Output nothing but the lines from the first line of the entries to the line with "s_scaled item_done samp_ok", inclusive, exactly as they read.

________________________________________

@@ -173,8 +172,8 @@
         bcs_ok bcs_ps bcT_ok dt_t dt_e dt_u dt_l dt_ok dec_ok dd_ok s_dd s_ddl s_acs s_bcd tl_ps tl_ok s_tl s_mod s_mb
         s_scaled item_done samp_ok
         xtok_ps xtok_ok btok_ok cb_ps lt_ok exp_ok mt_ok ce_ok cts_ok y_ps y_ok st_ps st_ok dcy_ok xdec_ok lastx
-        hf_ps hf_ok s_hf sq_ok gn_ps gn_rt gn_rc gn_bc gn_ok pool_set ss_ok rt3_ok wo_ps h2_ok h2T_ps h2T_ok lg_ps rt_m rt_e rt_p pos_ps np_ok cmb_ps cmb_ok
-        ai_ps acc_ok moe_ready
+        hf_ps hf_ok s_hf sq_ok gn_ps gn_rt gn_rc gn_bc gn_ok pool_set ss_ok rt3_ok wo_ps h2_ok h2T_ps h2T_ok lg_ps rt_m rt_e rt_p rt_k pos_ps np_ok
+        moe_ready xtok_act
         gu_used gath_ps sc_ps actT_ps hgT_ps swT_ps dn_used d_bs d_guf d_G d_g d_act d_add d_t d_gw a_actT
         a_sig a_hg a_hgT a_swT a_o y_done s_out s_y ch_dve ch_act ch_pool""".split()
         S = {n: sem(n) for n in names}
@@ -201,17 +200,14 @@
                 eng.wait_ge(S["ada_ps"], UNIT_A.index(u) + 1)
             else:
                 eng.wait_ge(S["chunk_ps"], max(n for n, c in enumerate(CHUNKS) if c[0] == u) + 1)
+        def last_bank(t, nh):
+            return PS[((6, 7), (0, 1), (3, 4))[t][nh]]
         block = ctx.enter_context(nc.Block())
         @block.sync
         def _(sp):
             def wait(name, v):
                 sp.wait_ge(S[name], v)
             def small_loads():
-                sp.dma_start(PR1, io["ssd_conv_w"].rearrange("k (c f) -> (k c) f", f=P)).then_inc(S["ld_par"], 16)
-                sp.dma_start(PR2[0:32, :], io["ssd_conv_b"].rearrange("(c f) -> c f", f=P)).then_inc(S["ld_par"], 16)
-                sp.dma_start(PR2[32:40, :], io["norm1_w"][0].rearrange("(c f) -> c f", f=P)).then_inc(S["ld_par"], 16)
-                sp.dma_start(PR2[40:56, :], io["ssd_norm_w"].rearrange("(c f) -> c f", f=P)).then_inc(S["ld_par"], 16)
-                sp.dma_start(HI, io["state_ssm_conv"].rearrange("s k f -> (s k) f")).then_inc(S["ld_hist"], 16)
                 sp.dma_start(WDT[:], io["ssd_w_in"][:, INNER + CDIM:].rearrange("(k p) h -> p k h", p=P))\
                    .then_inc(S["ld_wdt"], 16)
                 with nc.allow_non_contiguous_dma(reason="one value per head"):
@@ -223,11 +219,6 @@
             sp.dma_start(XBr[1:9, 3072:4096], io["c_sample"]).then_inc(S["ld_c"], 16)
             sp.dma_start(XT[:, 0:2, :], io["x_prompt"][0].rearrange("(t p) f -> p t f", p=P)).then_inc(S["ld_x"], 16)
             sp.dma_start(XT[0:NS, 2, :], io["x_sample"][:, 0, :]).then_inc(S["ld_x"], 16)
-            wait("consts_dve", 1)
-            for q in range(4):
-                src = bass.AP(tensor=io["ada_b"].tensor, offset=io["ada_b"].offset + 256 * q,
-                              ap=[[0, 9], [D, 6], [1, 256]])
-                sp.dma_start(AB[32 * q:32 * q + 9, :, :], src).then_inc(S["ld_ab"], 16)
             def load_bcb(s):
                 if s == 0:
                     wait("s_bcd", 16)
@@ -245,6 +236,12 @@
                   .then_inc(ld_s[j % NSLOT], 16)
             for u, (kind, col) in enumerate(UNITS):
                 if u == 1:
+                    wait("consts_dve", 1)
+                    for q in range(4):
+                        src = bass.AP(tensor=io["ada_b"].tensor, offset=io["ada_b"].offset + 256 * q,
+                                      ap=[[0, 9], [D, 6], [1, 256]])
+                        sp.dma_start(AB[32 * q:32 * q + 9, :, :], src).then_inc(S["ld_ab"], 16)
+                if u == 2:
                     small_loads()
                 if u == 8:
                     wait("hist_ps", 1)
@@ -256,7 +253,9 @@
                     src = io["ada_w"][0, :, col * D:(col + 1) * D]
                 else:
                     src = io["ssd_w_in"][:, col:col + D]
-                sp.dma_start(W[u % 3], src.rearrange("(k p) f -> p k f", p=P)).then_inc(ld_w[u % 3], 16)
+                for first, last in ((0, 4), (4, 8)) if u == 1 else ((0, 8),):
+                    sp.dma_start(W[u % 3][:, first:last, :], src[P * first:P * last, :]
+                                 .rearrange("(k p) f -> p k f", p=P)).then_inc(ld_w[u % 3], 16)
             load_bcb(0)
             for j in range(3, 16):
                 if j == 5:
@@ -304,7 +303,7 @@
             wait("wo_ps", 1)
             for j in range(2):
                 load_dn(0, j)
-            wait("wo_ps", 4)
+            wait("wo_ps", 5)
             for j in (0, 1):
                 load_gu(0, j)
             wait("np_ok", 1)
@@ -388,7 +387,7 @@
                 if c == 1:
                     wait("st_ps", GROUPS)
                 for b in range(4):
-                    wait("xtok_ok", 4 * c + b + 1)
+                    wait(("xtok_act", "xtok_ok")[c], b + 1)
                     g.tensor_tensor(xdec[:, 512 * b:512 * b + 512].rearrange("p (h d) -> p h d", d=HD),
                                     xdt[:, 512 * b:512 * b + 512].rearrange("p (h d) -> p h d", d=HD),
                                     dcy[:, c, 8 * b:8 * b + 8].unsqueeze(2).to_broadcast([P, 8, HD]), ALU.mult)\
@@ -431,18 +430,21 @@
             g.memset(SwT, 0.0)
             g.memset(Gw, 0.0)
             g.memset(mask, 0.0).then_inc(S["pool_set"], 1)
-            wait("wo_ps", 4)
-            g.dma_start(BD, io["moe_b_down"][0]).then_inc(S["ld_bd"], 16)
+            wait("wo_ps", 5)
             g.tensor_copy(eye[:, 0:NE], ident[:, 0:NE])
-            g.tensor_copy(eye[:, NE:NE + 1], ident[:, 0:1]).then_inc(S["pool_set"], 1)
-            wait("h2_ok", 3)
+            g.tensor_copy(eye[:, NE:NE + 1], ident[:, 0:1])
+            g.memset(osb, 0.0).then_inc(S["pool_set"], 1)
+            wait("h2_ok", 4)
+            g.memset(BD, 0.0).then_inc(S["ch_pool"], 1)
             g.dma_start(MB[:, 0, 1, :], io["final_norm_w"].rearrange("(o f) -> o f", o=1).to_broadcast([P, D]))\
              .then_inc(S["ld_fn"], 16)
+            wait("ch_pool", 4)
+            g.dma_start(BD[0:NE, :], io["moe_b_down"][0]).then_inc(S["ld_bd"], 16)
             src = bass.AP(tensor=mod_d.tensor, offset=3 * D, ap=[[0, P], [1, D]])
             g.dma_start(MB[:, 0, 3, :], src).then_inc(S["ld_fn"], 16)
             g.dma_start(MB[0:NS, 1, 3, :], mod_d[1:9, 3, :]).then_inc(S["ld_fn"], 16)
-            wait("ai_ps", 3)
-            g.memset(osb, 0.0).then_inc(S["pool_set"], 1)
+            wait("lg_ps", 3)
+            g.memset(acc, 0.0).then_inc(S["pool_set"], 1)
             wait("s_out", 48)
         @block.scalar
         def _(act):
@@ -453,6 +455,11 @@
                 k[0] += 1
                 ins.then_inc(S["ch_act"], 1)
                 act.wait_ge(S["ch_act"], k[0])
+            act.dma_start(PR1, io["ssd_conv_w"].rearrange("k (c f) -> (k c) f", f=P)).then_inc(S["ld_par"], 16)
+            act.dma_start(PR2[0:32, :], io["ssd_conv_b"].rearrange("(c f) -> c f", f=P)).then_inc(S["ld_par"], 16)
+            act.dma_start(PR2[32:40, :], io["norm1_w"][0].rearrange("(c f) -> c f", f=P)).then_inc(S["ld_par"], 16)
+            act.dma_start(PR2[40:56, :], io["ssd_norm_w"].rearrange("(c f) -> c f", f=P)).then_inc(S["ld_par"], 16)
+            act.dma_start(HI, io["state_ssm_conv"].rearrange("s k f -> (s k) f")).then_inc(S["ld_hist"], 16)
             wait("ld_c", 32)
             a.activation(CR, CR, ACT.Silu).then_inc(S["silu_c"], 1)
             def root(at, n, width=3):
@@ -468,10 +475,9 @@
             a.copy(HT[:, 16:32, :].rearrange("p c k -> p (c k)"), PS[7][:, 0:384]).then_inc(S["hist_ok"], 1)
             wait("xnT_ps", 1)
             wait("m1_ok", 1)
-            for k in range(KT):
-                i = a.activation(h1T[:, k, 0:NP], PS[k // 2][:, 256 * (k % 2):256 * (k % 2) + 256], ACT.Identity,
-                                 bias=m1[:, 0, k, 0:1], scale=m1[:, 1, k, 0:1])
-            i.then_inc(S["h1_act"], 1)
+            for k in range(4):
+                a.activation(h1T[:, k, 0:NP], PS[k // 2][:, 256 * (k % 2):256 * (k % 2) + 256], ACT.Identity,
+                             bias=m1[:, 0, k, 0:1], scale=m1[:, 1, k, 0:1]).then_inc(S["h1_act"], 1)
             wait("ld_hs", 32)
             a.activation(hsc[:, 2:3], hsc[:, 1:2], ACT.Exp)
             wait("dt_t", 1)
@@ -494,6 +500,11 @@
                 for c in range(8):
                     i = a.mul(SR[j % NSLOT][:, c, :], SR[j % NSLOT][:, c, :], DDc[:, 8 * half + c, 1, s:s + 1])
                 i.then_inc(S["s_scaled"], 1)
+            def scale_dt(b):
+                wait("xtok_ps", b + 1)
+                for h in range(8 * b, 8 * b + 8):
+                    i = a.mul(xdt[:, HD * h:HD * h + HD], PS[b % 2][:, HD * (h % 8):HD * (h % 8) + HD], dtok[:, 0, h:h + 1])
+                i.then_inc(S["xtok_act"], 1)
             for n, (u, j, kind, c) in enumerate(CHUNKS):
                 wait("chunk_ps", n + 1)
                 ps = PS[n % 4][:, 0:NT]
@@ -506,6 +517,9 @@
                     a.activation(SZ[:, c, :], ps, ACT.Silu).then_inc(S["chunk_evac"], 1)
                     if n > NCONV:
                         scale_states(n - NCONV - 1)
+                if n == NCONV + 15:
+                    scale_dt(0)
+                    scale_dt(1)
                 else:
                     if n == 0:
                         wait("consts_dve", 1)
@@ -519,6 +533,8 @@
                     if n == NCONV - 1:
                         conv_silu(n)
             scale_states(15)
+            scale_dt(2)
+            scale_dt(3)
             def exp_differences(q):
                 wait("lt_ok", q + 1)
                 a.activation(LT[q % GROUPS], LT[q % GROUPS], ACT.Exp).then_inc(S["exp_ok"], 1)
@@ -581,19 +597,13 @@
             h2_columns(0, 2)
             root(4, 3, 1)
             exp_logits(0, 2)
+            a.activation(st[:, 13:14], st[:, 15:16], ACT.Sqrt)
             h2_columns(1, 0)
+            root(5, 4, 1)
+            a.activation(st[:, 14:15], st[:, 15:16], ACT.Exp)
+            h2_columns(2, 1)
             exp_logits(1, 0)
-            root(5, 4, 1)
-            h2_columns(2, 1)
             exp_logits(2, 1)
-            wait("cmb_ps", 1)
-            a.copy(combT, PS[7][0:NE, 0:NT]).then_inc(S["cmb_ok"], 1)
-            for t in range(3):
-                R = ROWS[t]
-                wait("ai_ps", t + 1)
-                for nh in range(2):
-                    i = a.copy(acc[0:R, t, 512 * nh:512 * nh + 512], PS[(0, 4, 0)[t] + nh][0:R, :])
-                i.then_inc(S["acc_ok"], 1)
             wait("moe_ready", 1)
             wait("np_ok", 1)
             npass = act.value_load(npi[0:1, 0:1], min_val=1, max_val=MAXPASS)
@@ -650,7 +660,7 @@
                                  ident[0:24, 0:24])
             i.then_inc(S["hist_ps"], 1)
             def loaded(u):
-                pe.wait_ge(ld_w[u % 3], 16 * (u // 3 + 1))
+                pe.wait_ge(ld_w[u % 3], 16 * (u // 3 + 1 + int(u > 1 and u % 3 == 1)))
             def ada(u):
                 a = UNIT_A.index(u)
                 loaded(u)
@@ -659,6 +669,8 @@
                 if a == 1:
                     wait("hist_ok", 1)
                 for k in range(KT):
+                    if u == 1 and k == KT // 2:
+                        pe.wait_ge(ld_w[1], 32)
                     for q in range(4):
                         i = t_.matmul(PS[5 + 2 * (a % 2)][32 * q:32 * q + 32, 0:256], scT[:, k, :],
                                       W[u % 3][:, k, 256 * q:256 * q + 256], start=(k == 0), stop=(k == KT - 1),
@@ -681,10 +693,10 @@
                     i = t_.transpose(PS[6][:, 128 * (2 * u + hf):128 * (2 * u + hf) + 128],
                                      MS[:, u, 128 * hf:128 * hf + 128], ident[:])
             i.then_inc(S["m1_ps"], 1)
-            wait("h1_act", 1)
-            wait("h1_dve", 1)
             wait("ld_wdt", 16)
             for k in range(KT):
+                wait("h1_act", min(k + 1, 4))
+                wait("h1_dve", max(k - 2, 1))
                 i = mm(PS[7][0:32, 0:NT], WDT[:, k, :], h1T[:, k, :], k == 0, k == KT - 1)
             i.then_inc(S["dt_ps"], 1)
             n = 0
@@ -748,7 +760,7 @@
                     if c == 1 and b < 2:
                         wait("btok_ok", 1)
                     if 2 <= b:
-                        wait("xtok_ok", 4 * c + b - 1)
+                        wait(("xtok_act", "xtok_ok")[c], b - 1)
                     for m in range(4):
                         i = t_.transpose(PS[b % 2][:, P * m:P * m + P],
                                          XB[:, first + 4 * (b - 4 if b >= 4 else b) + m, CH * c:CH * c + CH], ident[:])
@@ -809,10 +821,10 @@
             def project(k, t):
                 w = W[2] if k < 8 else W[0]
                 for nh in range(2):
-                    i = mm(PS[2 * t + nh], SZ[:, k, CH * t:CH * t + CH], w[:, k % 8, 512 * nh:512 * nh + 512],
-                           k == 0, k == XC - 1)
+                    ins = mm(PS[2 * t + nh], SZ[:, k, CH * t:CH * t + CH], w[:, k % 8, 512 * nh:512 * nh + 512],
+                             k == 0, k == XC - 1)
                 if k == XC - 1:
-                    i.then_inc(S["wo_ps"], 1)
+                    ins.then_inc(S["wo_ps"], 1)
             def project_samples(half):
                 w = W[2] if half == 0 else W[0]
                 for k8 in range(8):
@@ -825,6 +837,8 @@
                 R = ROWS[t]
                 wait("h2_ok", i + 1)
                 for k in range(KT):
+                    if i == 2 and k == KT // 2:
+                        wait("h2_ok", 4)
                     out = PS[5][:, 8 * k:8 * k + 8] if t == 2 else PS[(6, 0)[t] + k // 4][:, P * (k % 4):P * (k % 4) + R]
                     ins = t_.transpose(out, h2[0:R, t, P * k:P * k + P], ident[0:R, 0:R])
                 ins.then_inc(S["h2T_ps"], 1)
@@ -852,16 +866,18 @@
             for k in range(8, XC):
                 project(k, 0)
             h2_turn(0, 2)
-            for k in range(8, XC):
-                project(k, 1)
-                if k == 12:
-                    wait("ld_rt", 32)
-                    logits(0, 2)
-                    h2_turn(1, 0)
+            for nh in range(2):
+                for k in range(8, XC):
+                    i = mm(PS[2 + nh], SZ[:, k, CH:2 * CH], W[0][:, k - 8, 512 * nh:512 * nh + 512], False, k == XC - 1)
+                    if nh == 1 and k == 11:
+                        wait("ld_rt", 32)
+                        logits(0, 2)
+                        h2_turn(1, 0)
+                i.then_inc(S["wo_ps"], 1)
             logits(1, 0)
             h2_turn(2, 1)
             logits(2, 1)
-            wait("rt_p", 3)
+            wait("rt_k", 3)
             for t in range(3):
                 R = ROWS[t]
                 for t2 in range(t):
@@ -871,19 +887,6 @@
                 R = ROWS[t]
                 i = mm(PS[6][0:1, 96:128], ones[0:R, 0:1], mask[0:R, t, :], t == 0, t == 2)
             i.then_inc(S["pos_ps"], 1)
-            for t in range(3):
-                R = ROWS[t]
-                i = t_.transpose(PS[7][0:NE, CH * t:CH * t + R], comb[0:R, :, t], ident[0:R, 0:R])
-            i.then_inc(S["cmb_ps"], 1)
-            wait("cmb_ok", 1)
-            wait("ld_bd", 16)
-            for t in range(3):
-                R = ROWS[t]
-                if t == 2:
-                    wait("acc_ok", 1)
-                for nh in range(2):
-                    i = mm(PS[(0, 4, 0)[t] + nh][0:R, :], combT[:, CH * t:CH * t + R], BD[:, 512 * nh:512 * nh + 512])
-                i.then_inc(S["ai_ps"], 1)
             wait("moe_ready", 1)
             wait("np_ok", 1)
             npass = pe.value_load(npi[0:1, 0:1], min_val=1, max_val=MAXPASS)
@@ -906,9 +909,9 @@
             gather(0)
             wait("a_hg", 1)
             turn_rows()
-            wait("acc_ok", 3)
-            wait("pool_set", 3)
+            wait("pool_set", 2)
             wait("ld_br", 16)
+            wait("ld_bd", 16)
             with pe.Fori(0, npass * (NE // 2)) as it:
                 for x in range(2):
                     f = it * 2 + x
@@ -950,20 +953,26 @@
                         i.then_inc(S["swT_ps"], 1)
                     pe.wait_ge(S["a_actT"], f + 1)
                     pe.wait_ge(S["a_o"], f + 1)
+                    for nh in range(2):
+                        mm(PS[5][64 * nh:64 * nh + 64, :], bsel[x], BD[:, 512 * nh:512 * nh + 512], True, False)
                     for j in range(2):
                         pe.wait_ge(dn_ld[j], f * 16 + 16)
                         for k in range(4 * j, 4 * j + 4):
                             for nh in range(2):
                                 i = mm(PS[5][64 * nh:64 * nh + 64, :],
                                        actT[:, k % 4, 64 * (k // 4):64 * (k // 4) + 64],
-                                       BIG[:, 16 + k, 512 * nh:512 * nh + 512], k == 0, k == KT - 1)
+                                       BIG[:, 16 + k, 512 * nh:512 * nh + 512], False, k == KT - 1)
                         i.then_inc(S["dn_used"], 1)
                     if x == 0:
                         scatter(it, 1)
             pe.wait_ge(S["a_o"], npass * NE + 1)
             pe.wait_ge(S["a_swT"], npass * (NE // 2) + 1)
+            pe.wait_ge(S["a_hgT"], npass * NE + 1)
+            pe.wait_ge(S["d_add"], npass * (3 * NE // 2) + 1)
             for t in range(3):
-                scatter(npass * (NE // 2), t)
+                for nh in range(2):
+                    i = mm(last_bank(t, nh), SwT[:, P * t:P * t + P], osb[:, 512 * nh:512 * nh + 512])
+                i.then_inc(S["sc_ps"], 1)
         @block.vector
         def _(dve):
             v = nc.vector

________________________________________

> _Task response_
@@ -173,8 +172,8 @@
         bcs_ok bcs_ps bcT_ok dt_t dt_e dt_u dt_l dt_ok dec_ok dd_ok s_dd s_ddl s_acs s_bcd tl_ps tl_ok s_tl s_mod s_mb
         s_scaled item_done samp_ok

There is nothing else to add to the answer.